[Items listed in a dataset]
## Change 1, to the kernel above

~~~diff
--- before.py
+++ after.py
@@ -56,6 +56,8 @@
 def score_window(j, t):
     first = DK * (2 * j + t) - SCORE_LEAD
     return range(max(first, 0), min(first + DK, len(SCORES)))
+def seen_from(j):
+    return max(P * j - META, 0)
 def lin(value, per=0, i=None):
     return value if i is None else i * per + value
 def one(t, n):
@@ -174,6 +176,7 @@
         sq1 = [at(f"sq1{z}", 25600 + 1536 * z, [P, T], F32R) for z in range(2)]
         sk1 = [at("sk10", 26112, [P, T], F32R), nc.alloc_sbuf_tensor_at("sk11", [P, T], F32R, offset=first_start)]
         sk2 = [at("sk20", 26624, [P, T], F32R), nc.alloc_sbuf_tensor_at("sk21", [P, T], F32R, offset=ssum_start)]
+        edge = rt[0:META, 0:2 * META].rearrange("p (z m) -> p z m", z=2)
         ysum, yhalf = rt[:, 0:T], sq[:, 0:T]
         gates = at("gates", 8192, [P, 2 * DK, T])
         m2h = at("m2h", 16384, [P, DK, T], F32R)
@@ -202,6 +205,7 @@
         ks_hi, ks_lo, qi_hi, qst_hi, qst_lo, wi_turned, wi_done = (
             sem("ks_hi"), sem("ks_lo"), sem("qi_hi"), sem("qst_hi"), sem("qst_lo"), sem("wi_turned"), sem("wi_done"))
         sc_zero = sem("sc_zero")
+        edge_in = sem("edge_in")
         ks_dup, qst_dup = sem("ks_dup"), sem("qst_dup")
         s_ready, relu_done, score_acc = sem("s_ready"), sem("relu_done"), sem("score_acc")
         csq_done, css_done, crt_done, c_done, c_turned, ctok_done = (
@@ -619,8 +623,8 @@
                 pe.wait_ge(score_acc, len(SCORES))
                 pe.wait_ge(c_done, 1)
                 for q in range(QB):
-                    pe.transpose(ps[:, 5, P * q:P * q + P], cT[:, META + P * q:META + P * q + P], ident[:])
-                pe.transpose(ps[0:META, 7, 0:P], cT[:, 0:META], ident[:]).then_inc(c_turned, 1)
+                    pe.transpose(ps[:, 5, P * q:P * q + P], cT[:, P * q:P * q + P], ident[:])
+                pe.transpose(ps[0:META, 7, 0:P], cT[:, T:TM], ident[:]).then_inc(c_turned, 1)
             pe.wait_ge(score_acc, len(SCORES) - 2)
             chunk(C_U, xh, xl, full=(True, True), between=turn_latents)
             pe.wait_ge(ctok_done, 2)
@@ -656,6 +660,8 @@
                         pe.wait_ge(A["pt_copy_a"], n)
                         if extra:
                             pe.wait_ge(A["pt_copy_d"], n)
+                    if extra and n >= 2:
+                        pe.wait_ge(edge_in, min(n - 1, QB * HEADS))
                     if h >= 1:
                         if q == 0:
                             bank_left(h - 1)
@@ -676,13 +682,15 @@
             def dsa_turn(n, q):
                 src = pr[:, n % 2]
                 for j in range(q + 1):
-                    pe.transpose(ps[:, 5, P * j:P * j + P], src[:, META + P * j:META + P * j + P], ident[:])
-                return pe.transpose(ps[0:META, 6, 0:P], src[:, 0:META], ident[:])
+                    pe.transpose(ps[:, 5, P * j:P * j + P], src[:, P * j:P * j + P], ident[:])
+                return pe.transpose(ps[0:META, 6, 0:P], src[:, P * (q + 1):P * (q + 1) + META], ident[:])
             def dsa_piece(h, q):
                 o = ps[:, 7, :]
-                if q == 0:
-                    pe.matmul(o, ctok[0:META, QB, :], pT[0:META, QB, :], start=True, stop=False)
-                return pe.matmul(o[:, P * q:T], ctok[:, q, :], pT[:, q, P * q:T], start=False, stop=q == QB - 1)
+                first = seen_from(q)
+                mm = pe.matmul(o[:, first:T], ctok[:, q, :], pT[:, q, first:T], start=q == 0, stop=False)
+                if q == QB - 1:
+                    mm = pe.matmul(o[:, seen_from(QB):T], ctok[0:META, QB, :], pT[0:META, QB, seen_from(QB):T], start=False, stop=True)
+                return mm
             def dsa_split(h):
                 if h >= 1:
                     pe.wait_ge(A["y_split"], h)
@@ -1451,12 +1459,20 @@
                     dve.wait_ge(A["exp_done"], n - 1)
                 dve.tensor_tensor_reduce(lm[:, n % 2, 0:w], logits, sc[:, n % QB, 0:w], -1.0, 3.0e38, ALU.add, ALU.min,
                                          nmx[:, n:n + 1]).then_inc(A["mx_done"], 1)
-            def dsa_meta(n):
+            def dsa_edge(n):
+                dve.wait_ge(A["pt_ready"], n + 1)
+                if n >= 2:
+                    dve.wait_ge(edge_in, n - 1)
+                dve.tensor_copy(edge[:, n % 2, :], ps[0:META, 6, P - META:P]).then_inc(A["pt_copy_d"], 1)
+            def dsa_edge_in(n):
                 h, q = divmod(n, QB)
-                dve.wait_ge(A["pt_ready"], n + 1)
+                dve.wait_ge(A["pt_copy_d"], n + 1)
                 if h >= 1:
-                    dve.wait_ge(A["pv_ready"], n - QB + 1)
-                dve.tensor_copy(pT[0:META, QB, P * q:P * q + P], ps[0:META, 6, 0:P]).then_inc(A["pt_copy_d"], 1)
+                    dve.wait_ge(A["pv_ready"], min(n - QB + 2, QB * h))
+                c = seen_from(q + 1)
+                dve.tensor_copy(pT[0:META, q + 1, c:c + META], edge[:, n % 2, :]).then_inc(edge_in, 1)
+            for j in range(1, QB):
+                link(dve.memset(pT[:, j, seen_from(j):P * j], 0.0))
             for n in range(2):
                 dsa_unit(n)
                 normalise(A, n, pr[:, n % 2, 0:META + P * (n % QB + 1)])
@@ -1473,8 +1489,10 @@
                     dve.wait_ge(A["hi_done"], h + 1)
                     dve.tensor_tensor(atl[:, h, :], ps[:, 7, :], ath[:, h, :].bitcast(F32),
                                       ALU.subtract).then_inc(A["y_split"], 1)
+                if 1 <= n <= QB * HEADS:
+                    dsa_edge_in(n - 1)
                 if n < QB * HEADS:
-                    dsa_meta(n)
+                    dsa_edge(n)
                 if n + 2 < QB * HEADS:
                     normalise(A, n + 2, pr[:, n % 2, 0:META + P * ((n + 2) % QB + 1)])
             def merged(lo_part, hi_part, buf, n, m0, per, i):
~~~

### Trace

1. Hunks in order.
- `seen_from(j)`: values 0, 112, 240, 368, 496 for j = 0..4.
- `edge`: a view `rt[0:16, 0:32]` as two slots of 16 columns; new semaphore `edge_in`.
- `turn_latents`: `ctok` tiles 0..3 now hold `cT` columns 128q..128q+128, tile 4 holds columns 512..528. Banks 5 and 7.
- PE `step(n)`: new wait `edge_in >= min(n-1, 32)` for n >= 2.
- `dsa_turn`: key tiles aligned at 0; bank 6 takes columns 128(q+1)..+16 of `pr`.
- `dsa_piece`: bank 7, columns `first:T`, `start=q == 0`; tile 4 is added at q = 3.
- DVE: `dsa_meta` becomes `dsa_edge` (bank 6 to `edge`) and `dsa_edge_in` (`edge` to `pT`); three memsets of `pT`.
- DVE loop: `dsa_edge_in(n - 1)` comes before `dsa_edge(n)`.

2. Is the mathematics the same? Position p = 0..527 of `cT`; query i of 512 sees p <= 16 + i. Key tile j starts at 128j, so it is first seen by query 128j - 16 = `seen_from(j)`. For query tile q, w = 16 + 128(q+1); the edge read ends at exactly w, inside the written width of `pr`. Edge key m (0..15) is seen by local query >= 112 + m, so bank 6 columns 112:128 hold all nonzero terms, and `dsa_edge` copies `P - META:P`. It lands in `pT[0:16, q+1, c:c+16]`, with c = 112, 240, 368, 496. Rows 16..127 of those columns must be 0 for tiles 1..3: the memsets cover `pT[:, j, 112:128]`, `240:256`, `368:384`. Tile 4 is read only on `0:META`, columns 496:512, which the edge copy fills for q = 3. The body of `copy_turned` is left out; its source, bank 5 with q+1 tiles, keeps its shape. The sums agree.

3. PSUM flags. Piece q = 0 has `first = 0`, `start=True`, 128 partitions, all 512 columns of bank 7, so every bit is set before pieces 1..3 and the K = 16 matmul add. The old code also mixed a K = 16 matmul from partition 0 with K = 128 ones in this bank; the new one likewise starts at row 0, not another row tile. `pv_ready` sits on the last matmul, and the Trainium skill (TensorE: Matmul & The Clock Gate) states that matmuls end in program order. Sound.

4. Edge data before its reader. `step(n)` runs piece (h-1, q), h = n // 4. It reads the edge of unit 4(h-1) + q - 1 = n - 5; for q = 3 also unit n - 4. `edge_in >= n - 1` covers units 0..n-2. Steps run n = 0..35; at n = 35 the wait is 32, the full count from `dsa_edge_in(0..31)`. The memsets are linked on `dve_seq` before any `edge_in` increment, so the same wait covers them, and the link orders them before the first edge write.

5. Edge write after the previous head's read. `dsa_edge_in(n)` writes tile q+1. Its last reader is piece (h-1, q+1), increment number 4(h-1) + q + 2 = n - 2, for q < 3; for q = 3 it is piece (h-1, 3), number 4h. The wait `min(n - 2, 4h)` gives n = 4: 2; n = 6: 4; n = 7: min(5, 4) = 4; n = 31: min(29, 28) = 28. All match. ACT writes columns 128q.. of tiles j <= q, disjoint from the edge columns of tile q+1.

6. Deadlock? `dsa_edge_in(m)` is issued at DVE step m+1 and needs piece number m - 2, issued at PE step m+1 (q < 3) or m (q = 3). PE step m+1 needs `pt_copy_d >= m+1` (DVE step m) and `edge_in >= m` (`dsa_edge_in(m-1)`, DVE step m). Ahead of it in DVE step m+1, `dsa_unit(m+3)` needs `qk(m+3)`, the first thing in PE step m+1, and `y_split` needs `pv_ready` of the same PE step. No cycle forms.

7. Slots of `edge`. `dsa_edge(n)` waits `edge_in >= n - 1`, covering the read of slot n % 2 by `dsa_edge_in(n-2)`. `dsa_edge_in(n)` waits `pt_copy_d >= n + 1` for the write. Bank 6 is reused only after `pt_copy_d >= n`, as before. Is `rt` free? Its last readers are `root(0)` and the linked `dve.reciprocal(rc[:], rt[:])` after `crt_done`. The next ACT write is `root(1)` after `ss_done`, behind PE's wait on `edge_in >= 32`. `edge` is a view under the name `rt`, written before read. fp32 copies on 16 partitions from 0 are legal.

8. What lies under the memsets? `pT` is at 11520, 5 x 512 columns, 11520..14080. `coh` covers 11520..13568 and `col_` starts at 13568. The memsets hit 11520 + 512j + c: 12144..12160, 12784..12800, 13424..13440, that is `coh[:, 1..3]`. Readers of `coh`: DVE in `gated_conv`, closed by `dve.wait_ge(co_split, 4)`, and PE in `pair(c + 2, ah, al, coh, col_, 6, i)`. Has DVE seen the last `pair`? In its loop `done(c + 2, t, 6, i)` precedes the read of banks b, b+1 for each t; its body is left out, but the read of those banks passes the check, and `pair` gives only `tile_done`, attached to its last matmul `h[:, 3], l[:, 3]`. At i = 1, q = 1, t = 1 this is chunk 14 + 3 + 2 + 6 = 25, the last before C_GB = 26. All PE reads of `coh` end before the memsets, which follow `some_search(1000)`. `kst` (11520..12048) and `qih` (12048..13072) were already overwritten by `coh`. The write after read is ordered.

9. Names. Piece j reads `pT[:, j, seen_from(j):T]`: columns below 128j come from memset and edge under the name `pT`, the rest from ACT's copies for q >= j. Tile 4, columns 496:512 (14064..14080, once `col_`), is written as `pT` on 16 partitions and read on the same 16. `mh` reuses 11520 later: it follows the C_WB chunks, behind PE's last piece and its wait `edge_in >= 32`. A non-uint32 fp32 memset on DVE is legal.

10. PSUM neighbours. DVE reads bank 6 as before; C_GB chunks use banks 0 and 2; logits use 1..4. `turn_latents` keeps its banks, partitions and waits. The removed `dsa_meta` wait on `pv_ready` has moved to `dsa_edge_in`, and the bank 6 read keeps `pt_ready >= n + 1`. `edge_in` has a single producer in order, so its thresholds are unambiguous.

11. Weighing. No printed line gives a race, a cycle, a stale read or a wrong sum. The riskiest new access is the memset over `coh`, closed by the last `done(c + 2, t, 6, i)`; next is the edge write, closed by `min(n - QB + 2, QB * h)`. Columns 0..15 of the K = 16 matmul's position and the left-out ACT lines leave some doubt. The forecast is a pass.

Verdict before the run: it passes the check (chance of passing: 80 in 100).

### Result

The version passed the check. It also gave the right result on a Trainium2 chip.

** Task statement **
Copy the lines above exactly, beginning at the line that has "seen_from(j):P * j], 0.0))" and stopping after the line that has "three memsets of", and omit the rest.

** Result of the exercise **
+                link(dve.memset(pT[:, j, seen_from(j):P * j], 0.0))
             for n in range(2):
                 dsa_unit(n)
                 normalise(A, n, pr[:, n % 2, 0:META + P * (n % QB + 1)])
@@ -1473,8 +1489,10 @@
                     dve.wait_ge(A["hi_done"], h + 1)
                     dve.tensor_tensor(atl[:, h, :], ps[:, 7, :], ath[:, h, :].bitcast(F32),
                                       ALU.subtract).then_inc(A["y_split"], 1)
+                if 1 <= n <= QB * HEADS:
+                    dsa_edge_in(n - 1)
                 if n < QB * HEADS:
-                    dsa_meta(n)
+                    dsa_edge(n)
                 if n + 2 < QB * HEADS:
                     normalise(A, n + 2, pr[:, n % 2, 0:META + P * ((n + 2) % QB + 1)])
             def merged(lo_part, hi_part, buf, n, m0, per, i):
~~~

### Trace

1. Hunks in order.
- `seen_from(j)`: values 0, 112, 240, 368, 496 for j = 0..4.
- `edge`: a view `rt[0:16, 0:32]` as two slots of 16 columns; new semaphore `edge_in`.
- `turn_latents`: `ctok` tiles 0..3 now hold `cT` columns 128q..128q+128, tile 4 holds columns 512..528. Banks 5 and 7.
- PE `step(n)`: new wait `edge_in >= min(n-1, 32)` for n >= 2.
- `dsa_turn`: key tiles aligned at 0; bank 6 takes columns 128(q+1)..+16 of `pr`.
- `dsa_piece`: bank 7, columns `first:T`, `start=q == 0`; tile 4 is added at q = 3.
- DVE: `dsa_meta` becomes `dsa_edge` (bank 6 to `edge`) and `dsa_edge_in` (`edge` to `pT`); three memsets of `pT`.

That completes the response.